# What you will do:
Within the records below, reproduce without change the lines from the line that has "4. h0 mesh: does" through the line that has "of the tag.", and only those.

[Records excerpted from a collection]
>>
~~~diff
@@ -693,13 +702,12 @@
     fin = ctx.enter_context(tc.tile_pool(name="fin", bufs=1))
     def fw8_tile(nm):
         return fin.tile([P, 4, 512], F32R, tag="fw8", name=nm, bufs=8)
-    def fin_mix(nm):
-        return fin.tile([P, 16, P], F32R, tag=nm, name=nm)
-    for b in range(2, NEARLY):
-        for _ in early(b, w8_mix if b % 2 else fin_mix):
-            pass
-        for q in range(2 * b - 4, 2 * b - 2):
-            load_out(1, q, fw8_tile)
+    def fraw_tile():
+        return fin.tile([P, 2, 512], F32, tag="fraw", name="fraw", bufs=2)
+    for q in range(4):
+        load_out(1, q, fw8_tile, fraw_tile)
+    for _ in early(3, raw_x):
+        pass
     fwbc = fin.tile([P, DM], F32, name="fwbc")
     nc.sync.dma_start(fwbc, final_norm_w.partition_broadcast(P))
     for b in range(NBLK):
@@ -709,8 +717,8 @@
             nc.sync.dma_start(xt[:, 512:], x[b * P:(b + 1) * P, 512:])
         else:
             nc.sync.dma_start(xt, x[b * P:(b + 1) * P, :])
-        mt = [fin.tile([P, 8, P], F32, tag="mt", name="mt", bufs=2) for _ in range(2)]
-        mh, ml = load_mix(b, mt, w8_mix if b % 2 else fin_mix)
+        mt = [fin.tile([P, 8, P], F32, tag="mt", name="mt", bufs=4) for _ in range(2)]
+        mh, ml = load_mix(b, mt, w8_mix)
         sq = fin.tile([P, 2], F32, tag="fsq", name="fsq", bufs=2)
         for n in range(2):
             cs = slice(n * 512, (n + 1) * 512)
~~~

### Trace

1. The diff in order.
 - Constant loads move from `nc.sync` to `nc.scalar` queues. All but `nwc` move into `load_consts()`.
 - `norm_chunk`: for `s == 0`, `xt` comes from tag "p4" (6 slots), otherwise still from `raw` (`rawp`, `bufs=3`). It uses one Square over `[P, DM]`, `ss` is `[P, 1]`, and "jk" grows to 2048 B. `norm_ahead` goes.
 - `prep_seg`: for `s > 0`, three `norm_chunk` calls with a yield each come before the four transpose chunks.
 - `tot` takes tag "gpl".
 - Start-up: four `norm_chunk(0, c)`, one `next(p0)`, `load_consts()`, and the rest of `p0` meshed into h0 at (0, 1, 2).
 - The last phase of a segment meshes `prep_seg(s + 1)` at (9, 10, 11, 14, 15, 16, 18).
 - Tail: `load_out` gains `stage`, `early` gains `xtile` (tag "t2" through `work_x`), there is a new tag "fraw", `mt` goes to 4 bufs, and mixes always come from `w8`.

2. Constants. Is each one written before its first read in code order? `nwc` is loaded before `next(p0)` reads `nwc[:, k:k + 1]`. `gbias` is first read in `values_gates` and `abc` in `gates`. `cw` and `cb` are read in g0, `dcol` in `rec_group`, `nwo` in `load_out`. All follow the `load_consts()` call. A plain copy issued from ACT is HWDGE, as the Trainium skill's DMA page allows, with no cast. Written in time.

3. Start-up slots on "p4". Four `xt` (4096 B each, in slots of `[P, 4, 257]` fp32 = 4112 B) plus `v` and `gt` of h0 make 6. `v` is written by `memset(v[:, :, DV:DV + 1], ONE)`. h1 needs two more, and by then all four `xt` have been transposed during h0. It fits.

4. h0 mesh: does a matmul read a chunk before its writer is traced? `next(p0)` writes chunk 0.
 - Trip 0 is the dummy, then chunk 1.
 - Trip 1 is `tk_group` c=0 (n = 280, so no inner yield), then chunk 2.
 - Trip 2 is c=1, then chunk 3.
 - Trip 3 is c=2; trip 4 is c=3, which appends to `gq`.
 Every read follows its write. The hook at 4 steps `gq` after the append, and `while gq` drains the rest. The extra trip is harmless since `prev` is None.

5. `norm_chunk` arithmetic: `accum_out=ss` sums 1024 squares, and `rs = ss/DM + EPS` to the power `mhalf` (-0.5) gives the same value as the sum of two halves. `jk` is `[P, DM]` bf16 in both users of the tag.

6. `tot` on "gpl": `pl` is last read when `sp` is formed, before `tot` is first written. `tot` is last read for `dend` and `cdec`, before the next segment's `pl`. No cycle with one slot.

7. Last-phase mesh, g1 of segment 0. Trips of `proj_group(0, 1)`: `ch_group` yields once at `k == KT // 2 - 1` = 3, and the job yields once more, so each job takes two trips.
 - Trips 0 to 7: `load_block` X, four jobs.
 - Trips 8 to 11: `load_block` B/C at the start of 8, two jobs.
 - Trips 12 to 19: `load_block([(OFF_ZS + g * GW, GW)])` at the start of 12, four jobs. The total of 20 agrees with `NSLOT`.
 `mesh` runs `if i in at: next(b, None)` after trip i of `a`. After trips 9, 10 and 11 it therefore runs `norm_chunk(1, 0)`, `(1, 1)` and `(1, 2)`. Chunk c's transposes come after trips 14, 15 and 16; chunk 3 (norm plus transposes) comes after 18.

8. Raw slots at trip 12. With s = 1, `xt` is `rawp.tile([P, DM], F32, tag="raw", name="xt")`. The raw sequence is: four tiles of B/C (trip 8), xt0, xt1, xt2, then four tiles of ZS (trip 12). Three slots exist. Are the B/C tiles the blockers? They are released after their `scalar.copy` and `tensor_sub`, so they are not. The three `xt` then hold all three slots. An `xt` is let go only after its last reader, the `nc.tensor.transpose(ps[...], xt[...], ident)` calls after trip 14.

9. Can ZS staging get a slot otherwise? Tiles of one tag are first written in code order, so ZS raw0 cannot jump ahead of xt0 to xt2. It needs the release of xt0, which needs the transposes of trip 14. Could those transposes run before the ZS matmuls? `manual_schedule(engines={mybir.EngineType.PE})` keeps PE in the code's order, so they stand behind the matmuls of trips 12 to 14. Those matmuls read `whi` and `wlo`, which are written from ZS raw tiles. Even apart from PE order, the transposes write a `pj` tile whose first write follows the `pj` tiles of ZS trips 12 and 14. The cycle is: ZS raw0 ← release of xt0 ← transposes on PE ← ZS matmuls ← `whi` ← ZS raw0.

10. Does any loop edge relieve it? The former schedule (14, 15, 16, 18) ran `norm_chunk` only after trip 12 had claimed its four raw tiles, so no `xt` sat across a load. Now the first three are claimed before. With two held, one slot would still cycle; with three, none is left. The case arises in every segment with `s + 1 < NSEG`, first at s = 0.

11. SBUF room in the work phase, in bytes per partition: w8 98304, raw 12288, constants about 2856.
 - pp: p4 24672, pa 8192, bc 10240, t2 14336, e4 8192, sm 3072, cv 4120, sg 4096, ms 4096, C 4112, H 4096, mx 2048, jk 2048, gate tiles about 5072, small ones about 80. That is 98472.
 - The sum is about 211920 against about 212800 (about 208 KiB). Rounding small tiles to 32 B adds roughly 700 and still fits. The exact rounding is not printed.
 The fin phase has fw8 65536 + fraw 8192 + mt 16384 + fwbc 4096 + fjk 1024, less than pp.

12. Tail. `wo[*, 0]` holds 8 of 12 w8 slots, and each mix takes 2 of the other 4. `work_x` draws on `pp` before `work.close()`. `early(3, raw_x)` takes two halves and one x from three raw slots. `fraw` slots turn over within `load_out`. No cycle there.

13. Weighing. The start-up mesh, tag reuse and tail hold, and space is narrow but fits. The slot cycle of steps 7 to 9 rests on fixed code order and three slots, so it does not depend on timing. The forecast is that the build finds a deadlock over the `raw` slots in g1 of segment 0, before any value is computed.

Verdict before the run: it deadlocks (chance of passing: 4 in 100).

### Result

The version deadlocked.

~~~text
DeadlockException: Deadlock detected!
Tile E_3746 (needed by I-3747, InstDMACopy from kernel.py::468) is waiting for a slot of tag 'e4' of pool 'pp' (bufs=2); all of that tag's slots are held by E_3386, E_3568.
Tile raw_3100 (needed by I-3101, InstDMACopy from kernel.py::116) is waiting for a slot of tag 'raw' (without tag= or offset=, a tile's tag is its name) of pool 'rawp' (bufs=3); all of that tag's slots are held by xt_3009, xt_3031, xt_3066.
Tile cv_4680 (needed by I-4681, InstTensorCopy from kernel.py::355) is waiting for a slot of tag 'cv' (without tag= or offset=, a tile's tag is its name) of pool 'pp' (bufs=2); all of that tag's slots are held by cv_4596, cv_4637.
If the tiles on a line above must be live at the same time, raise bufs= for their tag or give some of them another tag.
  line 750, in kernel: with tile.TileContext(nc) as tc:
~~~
<<
# Response for this exercise:
4. h0 mesh: does a matmul read a chunk before its writer is traced? `next(p0)` writes chunk 0.
 - Trip 0 is the dummy, then chunk 1.
 - Trip 1 is `tk_group` c=0 (n = 280, so no inner yield), then chunk 2.
 - Trip 2 is c=1, then chunk 3.
 - Trip 3 is c=2; trip 4 is c=3, which appends to `gq`.
 Every read follows its write. The hook at 4 steps `gq` after the append, and `while gq` drains the rest. The extra trip is harmless since `prev` is None.

5. `norm_chunk` arithmetic: `accum_out=ss` sums 1024 squares, and `rs = ss/DM + EPS` to the power `mhalf` (-0.5) gives the same value as the sum of two halves. `jk` is `[P, DM]` bf16 in both users of the tag.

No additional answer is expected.